(Records from a data source)
◆ ◆ ◆ ◆ ◆ ◆ ◆

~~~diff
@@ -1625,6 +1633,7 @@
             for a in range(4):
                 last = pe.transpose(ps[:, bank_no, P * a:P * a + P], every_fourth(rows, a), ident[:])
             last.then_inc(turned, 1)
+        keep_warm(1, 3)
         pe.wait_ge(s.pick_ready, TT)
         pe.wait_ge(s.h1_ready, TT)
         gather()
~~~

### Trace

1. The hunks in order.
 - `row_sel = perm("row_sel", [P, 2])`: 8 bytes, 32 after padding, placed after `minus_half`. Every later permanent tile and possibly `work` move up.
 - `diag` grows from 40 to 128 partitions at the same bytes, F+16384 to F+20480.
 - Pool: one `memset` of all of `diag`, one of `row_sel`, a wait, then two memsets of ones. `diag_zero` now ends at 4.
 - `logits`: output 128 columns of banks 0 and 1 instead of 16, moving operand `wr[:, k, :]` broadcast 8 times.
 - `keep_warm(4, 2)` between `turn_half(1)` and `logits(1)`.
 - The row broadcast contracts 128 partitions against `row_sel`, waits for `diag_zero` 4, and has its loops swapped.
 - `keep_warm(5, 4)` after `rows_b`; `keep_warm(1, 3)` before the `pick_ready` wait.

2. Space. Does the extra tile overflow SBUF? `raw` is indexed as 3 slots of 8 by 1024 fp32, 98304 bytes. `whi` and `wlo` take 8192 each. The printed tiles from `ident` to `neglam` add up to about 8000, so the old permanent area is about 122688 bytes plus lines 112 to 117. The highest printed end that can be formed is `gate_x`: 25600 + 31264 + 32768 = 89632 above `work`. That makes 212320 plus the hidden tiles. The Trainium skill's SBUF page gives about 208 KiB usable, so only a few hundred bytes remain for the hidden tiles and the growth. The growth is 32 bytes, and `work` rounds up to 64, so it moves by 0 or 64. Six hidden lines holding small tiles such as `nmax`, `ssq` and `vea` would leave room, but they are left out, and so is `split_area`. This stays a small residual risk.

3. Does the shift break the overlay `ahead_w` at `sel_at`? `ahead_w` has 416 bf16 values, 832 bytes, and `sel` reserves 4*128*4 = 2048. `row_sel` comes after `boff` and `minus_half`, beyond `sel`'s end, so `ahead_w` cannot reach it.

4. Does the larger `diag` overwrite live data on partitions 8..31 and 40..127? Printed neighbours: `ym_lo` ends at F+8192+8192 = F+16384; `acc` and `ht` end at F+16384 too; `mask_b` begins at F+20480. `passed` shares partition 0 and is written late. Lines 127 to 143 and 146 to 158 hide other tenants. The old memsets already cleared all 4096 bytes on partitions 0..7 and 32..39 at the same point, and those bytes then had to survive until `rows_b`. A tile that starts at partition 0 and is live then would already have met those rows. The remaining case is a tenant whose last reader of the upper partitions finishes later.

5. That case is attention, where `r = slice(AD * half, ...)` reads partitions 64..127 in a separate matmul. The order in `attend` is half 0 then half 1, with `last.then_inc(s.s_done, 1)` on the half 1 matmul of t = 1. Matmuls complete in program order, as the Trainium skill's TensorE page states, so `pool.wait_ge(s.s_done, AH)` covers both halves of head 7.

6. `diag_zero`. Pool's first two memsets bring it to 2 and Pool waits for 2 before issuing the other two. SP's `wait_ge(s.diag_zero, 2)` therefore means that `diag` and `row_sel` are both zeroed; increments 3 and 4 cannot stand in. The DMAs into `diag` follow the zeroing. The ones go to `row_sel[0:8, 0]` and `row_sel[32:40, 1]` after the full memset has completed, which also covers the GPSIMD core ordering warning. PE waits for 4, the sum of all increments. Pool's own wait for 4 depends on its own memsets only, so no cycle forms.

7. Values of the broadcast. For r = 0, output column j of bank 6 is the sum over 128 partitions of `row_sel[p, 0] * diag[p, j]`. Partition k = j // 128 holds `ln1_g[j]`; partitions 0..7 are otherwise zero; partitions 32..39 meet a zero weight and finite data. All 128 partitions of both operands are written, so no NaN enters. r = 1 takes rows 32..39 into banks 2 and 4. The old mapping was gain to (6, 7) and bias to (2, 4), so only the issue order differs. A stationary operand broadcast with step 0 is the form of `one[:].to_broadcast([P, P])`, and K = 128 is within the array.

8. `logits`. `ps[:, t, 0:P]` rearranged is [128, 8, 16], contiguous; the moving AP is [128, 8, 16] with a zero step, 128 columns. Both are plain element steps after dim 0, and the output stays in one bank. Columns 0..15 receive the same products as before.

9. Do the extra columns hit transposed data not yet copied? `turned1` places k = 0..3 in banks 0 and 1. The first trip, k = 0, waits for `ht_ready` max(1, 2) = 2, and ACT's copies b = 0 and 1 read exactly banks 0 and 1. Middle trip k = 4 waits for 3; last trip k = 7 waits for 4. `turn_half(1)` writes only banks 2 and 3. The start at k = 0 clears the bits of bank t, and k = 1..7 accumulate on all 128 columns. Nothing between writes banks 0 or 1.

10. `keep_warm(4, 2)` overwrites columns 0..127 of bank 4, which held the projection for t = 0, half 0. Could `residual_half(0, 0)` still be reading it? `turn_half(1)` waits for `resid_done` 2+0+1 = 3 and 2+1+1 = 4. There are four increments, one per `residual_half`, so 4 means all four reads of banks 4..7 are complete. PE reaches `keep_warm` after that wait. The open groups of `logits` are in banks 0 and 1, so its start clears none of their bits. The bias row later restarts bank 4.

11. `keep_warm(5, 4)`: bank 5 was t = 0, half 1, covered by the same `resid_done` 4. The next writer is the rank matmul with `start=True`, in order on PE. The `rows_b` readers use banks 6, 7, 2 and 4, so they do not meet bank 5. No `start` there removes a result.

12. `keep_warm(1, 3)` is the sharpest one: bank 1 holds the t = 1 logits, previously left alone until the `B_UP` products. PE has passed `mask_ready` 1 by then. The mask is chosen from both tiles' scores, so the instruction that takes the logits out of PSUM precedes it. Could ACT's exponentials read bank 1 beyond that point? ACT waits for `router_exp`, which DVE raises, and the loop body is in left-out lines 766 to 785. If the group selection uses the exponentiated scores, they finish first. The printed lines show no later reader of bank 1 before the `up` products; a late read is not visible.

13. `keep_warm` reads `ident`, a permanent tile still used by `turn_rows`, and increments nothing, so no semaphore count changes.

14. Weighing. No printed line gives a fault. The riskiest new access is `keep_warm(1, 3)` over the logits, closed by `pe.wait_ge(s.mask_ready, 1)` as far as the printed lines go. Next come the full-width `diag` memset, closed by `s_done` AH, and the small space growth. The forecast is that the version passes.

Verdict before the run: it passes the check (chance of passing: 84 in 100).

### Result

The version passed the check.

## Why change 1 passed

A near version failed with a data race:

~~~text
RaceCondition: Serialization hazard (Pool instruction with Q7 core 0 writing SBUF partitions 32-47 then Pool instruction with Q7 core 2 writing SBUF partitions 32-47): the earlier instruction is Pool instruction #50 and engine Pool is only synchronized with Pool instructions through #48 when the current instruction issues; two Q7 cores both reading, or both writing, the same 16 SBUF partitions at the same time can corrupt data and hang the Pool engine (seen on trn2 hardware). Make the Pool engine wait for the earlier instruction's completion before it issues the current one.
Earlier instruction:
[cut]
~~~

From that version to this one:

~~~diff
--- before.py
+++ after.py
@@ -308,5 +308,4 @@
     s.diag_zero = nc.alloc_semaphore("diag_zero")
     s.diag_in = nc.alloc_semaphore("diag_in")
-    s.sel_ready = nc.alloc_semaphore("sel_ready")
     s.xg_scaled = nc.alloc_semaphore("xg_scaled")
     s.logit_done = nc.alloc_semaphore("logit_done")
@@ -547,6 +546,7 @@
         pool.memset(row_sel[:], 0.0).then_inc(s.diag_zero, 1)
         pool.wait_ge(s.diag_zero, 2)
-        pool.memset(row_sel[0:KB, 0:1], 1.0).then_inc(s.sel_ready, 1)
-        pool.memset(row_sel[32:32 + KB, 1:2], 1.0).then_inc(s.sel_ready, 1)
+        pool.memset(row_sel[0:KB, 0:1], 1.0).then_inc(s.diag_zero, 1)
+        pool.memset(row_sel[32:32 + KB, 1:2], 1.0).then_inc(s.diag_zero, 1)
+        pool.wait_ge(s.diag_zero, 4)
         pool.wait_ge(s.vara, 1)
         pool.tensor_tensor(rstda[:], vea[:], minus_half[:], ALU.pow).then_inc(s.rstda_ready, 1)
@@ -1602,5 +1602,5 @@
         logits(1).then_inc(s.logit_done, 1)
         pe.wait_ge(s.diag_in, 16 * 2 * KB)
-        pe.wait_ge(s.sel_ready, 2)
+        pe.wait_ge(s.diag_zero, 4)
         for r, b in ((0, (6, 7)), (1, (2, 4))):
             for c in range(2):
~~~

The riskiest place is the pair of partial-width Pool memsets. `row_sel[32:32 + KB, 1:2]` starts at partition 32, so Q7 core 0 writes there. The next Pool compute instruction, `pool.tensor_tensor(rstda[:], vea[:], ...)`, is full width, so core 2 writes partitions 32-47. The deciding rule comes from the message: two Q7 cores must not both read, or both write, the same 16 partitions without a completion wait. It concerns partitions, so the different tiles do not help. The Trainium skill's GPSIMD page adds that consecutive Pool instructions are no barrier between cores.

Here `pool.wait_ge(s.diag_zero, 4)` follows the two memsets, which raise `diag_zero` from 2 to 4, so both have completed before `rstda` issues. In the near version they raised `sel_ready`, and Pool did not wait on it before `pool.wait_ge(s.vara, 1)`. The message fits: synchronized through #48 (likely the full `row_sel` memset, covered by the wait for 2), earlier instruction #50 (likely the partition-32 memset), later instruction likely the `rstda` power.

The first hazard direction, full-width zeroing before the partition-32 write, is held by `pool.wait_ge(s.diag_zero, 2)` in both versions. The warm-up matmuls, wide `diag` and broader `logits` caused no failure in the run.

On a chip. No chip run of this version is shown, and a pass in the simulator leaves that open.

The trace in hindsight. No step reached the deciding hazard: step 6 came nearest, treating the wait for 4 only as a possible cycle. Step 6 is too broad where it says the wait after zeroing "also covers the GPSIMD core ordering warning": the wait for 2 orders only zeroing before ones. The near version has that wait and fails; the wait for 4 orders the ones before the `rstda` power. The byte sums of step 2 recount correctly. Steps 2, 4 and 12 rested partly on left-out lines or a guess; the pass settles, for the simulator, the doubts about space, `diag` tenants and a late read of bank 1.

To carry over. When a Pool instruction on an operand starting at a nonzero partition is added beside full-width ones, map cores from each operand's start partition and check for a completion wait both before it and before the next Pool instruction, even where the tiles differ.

◆ ◆ ◆ ◆ ◆ ◆ ◆

Return word for word the lines above from the line with "7. Values of" to the line with "products as before.", including both and leaving out all others.

7. Values of the broadcast. For r = 0, output column j of bank 6 is the sum over 128 partitions of `row_sel[p, 0] * diag[p, j]`. Partition k = j // 128 holds `ln1_g[j]`; partitions 0..7 are otherwise zero; partitions 32..39 meet a zero weight and finite data. All 128 partitions of both operands are written, so no NaN enters. r = 1 takes rows 32..39 into banks 2 and 4. The old mapping was gain to (6, 7) and bias to (2, 4), so only the issue order differs. A stationary operand broadcast with step 0 is the form of `one[:].to_broadcast([P, P])`, and K = 128 is within the array.

8. `logits`. `ps[:, t, 0:P]` rearranged is [128, 8, 16], contiguous; the moving AP is [128, 8, 16] with a zero step, 128 columns. Both are plain element steps after dim 0, and the output stays in one bank. Columns 0..15 receive the same products as before.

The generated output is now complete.